_What is being asked_
Retype, exactly as they appear below, the lines between the line holding "- H6: new attention weights." and the line holding "4. Space. With", both ends included.

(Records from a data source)
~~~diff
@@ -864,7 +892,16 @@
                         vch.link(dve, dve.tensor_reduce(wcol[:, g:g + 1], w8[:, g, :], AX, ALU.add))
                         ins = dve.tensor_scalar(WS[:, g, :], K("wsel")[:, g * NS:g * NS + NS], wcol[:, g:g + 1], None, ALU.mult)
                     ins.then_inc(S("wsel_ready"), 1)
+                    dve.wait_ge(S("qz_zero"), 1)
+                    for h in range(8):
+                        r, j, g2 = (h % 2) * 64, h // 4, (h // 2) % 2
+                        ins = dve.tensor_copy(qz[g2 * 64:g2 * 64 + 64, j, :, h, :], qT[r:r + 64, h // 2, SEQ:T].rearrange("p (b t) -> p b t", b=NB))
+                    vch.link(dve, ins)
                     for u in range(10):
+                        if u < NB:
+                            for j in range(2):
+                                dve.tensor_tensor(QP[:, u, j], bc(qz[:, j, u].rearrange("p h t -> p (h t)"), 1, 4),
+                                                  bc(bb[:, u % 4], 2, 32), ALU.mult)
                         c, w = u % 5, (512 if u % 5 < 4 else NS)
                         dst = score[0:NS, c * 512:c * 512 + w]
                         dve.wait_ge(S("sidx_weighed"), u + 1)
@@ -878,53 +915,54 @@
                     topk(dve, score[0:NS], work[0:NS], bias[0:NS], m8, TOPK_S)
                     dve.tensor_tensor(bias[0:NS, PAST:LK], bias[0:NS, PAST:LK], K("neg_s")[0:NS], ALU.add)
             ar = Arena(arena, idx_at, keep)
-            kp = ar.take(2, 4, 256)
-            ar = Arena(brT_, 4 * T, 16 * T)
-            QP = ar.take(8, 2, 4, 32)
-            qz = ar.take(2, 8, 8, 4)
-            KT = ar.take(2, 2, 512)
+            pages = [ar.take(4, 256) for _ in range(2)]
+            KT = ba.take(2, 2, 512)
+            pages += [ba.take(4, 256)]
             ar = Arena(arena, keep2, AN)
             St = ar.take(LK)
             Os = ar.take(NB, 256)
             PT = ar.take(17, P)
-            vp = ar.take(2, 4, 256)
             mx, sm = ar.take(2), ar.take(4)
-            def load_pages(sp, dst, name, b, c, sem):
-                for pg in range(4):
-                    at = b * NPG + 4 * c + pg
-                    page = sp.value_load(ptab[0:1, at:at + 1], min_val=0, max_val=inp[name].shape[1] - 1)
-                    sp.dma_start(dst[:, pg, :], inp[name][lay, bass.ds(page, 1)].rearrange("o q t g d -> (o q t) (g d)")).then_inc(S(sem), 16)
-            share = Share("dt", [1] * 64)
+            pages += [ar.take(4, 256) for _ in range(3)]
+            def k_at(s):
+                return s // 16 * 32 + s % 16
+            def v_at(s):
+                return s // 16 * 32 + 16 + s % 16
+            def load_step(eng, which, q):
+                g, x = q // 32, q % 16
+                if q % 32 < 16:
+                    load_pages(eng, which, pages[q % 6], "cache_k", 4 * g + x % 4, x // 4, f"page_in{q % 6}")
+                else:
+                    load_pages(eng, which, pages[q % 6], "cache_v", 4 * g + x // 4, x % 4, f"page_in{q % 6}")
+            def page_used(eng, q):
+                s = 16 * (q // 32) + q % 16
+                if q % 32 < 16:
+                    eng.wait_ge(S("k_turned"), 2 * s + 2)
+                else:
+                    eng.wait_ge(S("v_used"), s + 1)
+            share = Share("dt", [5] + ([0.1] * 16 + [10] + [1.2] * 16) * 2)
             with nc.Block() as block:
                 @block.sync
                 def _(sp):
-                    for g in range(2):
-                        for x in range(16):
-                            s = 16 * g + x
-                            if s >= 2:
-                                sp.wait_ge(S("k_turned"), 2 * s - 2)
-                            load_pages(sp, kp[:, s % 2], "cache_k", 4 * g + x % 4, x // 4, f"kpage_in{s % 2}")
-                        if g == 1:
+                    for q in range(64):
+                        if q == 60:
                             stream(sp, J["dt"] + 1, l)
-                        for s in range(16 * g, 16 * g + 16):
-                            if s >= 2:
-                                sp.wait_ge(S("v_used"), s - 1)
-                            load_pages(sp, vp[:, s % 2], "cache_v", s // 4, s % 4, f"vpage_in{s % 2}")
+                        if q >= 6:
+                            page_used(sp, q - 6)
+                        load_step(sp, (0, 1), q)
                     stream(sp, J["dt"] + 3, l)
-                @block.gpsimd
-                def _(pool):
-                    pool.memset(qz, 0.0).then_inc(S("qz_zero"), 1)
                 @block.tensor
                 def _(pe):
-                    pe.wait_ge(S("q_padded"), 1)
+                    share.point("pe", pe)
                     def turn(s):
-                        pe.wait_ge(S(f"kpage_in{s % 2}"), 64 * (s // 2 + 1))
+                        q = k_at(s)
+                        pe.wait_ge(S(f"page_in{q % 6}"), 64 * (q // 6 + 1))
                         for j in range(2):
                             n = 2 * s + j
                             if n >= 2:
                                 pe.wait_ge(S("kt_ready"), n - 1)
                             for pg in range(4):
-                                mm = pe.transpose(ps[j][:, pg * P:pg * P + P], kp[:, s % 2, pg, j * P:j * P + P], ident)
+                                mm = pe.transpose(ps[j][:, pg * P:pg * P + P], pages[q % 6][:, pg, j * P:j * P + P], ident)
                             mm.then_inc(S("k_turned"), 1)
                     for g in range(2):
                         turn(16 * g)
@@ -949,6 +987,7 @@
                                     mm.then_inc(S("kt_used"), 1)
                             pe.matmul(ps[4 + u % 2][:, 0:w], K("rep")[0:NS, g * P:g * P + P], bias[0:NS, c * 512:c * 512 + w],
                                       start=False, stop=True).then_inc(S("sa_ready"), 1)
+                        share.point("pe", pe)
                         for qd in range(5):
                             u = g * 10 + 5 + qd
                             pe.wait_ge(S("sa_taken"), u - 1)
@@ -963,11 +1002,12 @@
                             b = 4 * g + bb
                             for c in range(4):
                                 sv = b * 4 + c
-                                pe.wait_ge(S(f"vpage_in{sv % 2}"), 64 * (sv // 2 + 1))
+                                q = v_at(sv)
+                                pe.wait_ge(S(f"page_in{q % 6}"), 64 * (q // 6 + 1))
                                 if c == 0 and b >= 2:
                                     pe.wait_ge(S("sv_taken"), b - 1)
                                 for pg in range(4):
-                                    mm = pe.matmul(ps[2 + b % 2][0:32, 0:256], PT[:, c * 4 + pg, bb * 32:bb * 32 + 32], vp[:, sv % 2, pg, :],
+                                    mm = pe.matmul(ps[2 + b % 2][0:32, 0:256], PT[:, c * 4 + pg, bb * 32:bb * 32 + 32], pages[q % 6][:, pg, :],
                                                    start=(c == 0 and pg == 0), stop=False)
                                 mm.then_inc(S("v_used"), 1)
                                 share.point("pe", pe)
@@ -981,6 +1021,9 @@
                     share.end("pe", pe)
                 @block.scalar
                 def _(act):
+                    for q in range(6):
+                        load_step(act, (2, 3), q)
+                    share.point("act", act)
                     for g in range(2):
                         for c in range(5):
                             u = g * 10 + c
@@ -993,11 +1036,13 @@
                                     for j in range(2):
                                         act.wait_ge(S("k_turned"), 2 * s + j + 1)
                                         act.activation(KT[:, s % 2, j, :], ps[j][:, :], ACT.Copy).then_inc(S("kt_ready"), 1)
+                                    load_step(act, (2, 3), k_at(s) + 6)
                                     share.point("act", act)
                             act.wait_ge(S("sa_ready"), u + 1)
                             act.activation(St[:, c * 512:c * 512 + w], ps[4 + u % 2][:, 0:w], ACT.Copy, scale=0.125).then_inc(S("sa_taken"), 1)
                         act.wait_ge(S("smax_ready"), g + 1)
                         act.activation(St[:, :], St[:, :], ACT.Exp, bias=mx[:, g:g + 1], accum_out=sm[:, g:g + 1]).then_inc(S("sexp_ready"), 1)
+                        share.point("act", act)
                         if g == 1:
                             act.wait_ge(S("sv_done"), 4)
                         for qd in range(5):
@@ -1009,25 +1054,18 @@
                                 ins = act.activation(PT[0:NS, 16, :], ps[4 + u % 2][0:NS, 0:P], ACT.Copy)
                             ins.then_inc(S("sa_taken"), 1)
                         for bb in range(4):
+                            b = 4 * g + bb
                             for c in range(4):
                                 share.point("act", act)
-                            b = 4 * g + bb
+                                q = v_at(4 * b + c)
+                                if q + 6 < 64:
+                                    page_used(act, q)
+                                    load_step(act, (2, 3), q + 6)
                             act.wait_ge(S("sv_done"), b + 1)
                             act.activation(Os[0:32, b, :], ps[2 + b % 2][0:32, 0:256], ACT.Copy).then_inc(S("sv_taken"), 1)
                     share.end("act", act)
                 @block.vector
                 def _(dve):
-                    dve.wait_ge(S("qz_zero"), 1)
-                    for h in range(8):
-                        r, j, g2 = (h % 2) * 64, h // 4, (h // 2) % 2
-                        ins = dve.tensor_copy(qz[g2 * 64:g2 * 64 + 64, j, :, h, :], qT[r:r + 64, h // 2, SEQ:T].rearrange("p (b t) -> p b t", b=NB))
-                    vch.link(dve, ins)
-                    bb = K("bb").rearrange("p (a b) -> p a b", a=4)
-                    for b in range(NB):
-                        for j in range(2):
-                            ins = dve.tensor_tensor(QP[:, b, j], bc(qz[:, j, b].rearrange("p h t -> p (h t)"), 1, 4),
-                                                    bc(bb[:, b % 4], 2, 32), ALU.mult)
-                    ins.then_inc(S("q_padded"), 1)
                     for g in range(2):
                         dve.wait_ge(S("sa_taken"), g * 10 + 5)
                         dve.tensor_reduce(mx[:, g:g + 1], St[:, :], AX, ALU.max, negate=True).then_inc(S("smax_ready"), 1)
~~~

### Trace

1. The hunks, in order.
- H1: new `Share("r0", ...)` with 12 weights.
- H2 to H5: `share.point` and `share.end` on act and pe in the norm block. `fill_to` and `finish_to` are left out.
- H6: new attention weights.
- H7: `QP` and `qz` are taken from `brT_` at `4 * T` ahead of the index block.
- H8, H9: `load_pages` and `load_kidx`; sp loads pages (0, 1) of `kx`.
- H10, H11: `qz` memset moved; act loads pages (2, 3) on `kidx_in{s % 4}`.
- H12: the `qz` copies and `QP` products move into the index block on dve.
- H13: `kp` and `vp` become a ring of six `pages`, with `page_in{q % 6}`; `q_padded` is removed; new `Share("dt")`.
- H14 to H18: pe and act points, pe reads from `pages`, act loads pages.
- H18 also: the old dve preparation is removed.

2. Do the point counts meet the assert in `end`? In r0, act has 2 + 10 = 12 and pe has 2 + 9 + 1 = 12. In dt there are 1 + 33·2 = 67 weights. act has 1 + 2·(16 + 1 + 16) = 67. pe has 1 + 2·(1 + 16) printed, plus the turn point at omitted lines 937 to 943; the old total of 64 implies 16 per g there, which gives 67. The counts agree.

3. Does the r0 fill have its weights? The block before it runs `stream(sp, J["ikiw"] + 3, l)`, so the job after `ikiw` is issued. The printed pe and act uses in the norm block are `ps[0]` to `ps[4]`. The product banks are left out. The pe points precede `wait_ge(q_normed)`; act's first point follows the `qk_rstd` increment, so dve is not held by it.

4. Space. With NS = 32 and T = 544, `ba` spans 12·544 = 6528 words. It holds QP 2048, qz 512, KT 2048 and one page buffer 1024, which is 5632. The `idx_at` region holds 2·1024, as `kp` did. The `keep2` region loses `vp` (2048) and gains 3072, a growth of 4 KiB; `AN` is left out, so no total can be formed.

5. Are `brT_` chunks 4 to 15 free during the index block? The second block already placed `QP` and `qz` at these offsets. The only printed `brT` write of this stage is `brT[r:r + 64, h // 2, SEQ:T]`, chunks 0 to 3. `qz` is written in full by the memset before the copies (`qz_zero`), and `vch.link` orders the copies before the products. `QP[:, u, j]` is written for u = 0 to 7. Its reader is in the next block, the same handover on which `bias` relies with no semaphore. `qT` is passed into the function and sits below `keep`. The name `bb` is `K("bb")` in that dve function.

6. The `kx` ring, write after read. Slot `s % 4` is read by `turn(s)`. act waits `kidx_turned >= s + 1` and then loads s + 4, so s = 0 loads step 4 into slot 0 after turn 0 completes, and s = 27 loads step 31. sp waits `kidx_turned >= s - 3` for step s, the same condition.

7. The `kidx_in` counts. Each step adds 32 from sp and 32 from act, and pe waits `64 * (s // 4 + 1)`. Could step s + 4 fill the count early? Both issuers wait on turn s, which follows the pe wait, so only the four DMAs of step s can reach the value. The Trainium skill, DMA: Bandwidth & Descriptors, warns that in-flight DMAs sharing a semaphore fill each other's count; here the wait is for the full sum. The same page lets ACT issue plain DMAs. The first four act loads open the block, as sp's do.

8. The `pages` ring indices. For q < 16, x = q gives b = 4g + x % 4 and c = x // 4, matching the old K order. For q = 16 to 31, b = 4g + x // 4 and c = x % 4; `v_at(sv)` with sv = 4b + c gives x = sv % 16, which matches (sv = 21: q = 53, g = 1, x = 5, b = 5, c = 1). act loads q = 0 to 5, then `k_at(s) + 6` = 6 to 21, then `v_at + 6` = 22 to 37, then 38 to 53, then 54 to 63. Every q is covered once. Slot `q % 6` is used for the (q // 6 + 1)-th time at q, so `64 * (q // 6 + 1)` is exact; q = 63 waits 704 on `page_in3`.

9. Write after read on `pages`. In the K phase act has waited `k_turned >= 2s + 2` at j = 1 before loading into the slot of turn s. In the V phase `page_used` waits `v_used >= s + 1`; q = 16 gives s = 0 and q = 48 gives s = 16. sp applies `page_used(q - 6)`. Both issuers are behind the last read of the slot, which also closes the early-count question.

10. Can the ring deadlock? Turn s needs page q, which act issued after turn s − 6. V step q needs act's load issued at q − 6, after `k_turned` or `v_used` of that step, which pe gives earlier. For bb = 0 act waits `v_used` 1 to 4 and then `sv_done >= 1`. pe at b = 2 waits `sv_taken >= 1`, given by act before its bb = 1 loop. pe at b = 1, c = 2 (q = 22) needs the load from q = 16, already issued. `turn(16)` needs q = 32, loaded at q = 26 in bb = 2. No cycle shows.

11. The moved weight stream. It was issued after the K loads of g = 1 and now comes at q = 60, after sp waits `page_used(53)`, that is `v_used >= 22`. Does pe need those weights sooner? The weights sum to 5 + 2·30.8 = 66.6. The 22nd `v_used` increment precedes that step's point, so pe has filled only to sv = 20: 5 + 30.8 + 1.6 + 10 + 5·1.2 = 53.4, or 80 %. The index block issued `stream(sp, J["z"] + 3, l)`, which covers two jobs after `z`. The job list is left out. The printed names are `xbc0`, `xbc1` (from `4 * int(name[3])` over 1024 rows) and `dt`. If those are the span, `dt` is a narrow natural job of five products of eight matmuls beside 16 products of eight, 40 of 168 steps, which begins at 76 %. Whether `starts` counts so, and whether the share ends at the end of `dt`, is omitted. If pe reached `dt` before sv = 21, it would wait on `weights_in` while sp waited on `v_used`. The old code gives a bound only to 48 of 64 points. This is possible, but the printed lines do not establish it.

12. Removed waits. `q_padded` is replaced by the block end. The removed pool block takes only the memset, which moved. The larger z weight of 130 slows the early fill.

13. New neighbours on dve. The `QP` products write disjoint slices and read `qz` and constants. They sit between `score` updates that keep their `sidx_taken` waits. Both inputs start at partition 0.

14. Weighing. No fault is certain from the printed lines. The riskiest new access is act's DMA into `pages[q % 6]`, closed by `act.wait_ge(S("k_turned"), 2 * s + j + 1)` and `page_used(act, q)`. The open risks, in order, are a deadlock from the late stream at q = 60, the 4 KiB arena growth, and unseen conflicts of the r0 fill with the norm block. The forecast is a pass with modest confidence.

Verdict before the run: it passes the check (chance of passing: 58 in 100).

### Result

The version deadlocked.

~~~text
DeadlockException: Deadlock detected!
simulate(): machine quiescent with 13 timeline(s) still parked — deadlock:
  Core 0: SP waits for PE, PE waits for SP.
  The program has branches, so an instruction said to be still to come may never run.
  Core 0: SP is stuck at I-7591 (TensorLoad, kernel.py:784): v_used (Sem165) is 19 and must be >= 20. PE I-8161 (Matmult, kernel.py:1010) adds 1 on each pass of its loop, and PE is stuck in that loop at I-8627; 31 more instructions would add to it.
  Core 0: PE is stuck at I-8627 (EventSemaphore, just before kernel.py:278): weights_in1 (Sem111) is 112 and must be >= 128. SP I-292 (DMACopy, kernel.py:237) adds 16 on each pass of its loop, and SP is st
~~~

_Answer for this exercise_
- H6: new attention weights.
- H7: `QP` and `qz` are taken from `brT_` at `4 * T` ahead of the index block.
- H8, H9: `load_pages` and `load_kidx`; sp loads pages (0, 1) of `kx`.
- H10, H11: `qz` memset moved; act loads pages (2, 3) on `kidx_in{s % 4}`.
- H12: the `qz` copies and `QP` products move into the index block on dve.
- H13: `kp` and `vp` become a ring of six `pages`, with `page_in{q % 6}`; `q_padded` is removed; new `Share("dt")`.
- H14 to H18: pe and act points, pe reads from `pages`, act loads pages.
- H18 also: the old dve preparation is removed.

2. Do the point counts meet the assert in `end`? In r0, act has 2 + 10 = 12 and pe has 2 + 9 + 1 = 12. In dt there are 1 + 33·2 = 67 weights. act has 1 + 2·(16 + 1 + 16) = 67. pe has 1 + 2·(1 + 16) printed, plus the turn point at omitted lines 937 to 943; the old total of 64 implies 16 per g there, which gives 67. The counts agree.

3. Does the r0 fill have its weights? The block before it runs `stream(sp, J["ikiw"] + 3, l)`, so the job after `ikiw` is issued. The printed pe and act uses in the norm block are `ps[0]` to `ps[4]`. The product banks are left out. The pe points precede `wait_ge(q_normed)`; act's first point follows the `qk_rstd` increment, so dve is not held by it.

4. Space. With NS = 32 and T = 544, `ba` spans 12·544 = 6528 words. It holds QP 2048, qz 512, KT 2048 and one page buffer 1024, which is 5632. The `idx_at` region holds 2·1024, as `kp` did. The `keep2` region loses `vp` (2048) and gains 3072, a growth of 4 KiB; `AN` is left out, so no total can be formed.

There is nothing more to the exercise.